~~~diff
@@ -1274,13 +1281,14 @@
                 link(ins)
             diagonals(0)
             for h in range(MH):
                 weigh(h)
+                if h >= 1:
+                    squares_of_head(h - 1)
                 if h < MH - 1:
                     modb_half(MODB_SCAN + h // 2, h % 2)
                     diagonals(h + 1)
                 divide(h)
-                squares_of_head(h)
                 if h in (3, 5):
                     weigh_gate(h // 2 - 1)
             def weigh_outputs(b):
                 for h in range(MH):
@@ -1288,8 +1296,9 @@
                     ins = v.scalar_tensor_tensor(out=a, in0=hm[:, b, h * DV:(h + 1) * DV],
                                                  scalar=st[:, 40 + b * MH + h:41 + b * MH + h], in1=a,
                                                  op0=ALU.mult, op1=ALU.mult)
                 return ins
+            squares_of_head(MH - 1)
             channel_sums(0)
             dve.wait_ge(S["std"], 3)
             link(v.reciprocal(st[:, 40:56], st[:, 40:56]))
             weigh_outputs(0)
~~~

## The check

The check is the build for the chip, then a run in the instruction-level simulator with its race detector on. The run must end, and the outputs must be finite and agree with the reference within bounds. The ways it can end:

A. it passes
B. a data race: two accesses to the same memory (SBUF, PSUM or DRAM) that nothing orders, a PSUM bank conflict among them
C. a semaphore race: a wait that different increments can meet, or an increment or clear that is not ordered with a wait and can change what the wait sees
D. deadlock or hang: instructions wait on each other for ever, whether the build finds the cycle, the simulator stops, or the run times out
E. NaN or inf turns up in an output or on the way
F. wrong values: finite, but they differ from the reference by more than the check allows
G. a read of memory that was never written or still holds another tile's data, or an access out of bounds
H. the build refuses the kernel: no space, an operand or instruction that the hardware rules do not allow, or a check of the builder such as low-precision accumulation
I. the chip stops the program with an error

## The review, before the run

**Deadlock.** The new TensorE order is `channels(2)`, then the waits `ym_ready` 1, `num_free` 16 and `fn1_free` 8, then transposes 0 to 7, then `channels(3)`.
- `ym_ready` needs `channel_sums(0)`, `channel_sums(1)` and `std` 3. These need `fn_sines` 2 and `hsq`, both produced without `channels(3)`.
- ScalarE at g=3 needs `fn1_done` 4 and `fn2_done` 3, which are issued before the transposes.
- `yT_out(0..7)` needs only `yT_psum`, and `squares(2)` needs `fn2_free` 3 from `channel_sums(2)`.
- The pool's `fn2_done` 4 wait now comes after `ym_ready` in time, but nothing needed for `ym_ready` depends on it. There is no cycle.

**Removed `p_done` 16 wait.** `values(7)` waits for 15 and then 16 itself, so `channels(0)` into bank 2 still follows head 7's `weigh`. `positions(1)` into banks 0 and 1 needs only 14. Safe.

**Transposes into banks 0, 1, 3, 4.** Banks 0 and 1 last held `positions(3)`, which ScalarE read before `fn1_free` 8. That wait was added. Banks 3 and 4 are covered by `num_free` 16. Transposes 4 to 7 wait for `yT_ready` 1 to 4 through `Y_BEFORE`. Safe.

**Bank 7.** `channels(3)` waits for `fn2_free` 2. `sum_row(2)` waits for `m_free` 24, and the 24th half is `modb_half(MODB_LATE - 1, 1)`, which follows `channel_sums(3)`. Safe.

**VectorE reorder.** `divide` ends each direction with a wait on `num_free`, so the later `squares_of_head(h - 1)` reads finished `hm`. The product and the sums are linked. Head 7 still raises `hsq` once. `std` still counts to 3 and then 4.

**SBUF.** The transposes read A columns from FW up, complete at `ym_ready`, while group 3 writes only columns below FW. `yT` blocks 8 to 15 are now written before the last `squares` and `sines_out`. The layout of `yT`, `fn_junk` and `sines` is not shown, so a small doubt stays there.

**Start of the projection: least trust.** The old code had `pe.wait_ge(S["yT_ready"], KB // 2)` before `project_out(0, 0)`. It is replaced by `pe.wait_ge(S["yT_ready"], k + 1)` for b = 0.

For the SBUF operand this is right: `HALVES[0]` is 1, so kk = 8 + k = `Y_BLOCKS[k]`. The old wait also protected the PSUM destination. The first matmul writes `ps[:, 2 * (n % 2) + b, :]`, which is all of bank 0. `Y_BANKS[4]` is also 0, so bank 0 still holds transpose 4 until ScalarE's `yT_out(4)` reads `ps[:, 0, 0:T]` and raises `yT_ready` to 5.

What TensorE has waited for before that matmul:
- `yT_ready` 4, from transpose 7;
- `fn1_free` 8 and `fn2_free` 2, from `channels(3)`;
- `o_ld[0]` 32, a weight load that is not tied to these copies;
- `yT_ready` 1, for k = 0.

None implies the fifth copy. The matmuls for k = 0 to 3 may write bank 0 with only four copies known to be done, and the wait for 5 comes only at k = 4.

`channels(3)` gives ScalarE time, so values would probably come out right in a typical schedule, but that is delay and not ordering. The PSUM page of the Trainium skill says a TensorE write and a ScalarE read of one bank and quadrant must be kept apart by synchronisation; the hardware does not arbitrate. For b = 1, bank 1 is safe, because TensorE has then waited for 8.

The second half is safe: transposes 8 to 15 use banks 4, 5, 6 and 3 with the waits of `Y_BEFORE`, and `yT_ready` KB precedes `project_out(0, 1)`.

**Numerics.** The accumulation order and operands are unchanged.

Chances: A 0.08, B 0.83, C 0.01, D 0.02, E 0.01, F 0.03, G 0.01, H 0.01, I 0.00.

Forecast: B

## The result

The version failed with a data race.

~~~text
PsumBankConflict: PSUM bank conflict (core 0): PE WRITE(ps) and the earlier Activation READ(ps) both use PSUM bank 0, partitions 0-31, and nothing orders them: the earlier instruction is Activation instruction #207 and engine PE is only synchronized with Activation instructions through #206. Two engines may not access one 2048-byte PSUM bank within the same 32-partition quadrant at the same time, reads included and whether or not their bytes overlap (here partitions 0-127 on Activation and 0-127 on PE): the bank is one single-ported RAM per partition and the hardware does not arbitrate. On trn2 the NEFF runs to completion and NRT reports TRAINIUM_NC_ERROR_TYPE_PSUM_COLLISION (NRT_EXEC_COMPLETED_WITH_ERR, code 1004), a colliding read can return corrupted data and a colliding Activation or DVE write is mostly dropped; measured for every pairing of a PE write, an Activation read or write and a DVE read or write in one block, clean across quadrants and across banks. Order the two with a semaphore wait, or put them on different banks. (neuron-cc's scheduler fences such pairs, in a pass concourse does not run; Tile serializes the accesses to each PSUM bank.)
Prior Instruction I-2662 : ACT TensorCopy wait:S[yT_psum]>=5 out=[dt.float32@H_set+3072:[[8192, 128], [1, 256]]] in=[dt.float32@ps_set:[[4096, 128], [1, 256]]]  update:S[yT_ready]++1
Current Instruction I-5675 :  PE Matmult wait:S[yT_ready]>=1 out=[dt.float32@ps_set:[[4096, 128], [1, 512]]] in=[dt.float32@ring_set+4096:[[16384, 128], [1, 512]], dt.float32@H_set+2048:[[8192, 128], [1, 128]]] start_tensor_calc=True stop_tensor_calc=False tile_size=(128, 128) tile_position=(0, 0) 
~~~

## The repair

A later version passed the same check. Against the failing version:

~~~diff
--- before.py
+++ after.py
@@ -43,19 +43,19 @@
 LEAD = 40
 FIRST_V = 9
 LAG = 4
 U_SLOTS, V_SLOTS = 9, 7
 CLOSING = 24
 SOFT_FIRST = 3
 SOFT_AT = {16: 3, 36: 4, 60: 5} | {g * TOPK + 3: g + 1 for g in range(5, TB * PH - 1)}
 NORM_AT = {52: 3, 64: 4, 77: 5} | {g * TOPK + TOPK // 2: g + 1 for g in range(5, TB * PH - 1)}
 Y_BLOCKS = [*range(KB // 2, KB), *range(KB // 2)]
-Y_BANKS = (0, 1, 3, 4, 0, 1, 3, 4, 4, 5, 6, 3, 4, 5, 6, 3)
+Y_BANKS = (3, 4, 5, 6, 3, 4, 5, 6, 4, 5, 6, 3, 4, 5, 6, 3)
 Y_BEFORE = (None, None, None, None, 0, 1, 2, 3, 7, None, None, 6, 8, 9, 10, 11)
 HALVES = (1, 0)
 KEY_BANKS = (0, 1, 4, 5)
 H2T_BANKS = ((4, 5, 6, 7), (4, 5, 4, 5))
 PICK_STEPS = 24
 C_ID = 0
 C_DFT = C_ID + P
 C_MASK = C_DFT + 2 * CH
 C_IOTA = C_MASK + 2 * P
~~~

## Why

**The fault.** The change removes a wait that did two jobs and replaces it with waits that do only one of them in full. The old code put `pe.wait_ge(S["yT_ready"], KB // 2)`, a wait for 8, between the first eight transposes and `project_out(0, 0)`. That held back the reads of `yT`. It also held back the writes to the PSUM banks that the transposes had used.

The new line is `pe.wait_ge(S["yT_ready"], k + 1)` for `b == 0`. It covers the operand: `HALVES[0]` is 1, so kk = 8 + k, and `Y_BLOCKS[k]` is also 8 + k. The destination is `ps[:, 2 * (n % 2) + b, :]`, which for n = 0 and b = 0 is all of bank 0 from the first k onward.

=-=-=

*Exercise:*
Your task is to set down only the lines that run from the opening of the listing to the line with "-1288,8 +1296,9 @@", both ends included, each unchanged.

*Task response:*
~~~diff
@@ -1274,13 +1281,14 @@
                 link(ins)
             diagonals(0)
             for h in range(MH):
                 weigh(h)
+                if h >= 1:
+                    squares_of_head(h - 1)
                 if h < MH - 1:
                     modb_half(MODB_SCAN + h // 2, h % 2)
                     diagonals(h + 1)
                 divide(h)
-                squares_of_head(h)
                 if h in (3, 5):
                     weigh_gate(h // 2 - 1)
             def weigh_outputs(b):
                 for h in range(MH):
@@ -1288,8 +1296,9 @@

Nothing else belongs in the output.